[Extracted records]
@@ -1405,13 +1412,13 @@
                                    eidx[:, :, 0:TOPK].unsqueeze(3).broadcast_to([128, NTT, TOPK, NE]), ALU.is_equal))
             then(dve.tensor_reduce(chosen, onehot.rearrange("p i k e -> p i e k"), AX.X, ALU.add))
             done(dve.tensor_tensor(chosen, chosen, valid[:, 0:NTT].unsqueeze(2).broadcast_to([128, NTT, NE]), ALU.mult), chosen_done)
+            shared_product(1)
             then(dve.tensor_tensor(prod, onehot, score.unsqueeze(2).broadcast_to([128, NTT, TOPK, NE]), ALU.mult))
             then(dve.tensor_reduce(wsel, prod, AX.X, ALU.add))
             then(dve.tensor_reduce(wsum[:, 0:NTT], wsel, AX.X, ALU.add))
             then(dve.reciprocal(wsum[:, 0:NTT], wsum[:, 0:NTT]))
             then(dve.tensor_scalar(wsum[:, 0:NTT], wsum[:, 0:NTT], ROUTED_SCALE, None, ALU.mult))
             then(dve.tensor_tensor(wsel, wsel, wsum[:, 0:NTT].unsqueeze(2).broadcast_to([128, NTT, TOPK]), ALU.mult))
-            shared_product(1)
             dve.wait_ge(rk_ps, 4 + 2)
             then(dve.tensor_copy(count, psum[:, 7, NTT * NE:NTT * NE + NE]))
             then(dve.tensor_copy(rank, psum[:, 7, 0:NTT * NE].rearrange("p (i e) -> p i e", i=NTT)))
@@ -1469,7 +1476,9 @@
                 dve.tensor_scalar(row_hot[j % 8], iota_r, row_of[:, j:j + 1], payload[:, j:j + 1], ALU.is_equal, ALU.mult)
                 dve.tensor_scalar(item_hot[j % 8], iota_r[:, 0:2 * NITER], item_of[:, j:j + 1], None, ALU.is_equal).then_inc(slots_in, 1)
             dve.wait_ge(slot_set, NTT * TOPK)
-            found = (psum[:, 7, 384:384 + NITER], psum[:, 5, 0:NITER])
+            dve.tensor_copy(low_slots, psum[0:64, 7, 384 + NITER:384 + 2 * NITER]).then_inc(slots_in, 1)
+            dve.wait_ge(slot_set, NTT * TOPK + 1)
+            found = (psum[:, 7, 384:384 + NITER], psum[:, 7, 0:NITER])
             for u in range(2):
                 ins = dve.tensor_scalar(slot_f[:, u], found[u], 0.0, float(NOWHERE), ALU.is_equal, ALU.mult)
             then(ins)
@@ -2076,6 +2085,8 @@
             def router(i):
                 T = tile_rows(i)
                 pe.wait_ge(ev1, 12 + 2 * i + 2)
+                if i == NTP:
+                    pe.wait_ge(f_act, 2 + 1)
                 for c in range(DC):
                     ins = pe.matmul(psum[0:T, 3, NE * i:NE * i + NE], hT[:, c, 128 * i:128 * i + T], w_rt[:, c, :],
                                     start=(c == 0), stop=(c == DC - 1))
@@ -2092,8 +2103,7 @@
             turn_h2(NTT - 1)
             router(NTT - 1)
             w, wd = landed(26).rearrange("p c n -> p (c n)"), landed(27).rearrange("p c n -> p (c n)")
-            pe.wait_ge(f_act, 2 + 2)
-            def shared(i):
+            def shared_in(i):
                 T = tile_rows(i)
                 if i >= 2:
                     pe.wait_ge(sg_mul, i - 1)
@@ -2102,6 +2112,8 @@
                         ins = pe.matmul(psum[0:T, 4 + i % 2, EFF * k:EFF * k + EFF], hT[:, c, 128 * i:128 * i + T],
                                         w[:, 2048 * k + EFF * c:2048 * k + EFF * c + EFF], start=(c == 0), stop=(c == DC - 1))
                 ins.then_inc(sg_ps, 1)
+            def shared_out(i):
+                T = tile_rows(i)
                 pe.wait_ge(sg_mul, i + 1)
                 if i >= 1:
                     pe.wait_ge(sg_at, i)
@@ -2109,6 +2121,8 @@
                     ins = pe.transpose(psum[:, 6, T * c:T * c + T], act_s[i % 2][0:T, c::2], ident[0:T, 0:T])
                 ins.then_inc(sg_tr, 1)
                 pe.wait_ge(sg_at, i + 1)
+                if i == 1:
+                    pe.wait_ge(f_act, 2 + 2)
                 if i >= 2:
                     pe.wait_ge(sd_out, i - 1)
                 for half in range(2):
* * *
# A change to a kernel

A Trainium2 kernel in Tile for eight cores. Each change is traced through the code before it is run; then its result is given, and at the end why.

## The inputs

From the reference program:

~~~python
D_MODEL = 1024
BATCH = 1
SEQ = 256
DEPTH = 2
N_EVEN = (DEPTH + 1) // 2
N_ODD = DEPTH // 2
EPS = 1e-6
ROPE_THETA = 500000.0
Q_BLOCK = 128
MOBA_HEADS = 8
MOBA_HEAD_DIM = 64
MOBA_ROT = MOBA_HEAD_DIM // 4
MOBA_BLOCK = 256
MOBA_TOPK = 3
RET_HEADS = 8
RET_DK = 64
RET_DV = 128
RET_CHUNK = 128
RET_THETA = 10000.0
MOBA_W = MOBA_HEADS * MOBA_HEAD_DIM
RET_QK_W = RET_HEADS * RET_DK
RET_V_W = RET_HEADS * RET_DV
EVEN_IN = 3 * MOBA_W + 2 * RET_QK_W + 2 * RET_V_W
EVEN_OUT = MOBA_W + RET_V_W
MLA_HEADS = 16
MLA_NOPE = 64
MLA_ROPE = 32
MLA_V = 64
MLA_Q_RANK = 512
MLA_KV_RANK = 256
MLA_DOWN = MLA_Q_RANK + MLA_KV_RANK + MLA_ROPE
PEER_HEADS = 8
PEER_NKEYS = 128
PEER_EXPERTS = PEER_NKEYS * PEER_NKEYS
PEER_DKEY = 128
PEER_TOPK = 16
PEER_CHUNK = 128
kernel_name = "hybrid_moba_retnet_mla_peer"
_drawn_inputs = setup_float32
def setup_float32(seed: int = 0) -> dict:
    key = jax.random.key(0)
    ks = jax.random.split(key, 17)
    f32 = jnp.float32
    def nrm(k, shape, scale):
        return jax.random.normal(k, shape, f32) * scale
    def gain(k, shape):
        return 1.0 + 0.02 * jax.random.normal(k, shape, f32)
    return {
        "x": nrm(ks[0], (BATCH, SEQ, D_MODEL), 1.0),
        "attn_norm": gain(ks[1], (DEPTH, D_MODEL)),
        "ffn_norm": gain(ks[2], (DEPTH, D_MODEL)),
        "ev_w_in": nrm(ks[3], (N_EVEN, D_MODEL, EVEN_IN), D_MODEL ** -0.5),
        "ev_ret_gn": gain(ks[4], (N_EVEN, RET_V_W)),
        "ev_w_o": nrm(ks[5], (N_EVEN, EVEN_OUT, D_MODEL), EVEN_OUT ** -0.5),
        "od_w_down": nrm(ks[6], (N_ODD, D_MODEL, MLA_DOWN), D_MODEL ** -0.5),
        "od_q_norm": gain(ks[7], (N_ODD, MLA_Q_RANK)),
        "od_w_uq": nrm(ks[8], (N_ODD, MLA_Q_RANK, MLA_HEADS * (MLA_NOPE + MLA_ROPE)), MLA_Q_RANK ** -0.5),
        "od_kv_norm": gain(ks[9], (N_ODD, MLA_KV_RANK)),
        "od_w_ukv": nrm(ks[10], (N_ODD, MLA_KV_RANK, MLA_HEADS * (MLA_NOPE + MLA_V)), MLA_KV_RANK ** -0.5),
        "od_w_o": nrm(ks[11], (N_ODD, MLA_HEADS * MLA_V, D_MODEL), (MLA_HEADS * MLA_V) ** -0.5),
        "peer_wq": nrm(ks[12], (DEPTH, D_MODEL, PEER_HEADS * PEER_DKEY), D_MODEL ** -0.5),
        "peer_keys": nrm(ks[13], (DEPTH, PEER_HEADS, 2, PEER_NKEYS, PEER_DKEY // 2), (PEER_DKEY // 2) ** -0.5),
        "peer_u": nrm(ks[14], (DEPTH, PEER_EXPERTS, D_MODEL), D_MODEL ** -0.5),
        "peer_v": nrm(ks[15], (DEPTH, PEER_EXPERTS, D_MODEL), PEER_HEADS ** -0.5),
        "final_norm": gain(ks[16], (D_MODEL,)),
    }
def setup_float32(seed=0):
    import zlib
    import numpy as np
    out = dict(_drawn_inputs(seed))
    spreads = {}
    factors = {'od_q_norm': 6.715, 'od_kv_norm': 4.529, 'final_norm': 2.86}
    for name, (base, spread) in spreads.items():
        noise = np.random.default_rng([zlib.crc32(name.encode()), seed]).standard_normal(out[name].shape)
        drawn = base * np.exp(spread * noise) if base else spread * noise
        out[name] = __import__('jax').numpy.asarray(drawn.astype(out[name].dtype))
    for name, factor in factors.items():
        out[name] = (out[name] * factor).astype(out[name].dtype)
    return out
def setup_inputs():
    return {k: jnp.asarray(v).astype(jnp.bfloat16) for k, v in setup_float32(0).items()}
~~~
--
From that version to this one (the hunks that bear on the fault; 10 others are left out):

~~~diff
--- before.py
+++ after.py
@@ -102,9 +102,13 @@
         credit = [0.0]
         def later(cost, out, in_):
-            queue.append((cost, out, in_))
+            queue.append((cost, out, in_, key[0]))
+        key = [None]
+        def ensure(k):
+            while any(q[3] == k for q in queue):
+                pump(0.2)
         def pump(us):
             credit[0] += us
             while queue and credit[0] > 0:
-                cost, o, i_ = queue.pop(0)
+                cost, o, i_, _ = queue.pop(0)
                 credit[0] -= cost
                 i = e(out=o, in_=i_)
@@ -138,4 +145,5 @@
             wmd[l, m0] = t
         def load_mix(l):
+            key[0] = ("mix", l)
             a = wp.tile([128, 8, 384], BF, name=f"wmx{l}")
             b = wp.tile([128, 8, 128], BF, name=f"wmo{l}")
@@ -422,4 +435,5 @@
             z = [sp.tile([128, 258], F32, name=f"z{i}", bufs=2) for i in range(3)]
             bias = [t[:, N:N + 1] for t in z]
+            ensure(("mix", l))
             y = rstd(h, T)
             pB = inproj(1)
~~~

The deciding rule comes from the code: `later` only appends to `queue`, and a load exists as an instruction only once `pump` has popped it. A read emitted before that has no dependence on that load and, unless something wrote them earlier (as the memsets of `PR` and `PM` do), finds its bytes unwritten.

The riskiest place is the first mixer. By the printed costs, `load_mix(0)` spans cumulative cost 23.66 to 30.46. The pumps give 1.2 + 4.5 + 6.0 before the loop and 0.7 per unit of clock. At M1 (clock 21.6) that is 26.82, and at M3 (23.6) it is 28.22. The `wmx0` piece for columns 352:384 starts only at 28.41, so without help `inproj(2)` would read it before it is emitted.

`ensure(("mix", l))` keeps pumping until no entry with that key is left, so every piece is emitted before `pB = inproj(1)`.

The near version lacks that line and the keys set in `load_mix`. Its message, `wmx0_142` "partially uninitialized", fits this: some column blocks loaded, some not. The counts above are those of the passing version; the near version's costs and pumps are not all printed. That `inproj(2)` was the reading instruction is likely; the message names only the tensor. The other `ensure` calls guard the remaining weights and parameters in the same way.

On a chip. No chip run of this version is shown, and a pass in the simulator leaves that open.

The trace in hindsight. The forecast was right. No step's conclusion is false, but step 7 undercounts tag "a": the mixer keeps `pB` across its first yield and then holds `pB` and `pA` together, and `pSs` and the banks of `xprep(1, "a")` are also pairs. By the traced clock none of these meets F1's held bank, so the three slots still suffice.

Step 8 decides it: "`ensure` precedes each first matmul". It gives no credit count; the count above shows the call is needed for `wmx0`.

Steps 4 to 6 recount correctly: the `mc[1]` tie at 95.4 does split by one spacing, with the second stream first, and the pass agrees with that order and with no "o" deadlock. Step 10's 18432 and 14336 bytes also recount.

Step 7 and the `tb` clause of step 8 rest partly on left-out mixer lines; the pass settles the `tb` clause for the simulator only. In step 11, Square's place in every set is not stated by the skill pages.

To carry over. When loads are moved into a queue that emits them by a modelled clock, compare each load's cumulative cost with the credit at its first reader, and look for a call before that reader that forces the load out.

[TASK DIRECTIONS] Your answer should consist solely of the lines above from the line with "-1405,13 +1412,13 @@" to the line with "then(dve.tensor_reduce(wsum[:, 0:NTT], wsel, AX.X, ALU.add))", both included, reproduced exactly.

[COMPLETED EXERCISE]
@@ -1405,13 +1412,13 @@
                                    eidx[:, :, 0:TOPK].unsqueeze(3).broadcast_to([128, NTT, TOPK, NE]), ALU.is_equal))
             then(dve.tensor_reduce(chosen, onehot.rearrange("p i k e -> p i e k"), AX.X, ALU.add))
             done(dve.tensor_tensor(chosen, chosen, valid[:, 0:NTT].unsqueeze(2).broadcast_to([128, NTT, NE]), ALU.mult), chosen_done)
+            shared_product(1)
             then(dve.tensor_tensor(prod, onehot, score.unsqueeze(2).broadcast_to([128, NTT, TOPK, NE]), ALU.mult))
             then(dve.tensor_reduce(wsel, prod, AX.X, ALU.add))
             then(dve.tensor_reduce(wsum[:, 0:NTT], wsel, AX.X, ALU.add))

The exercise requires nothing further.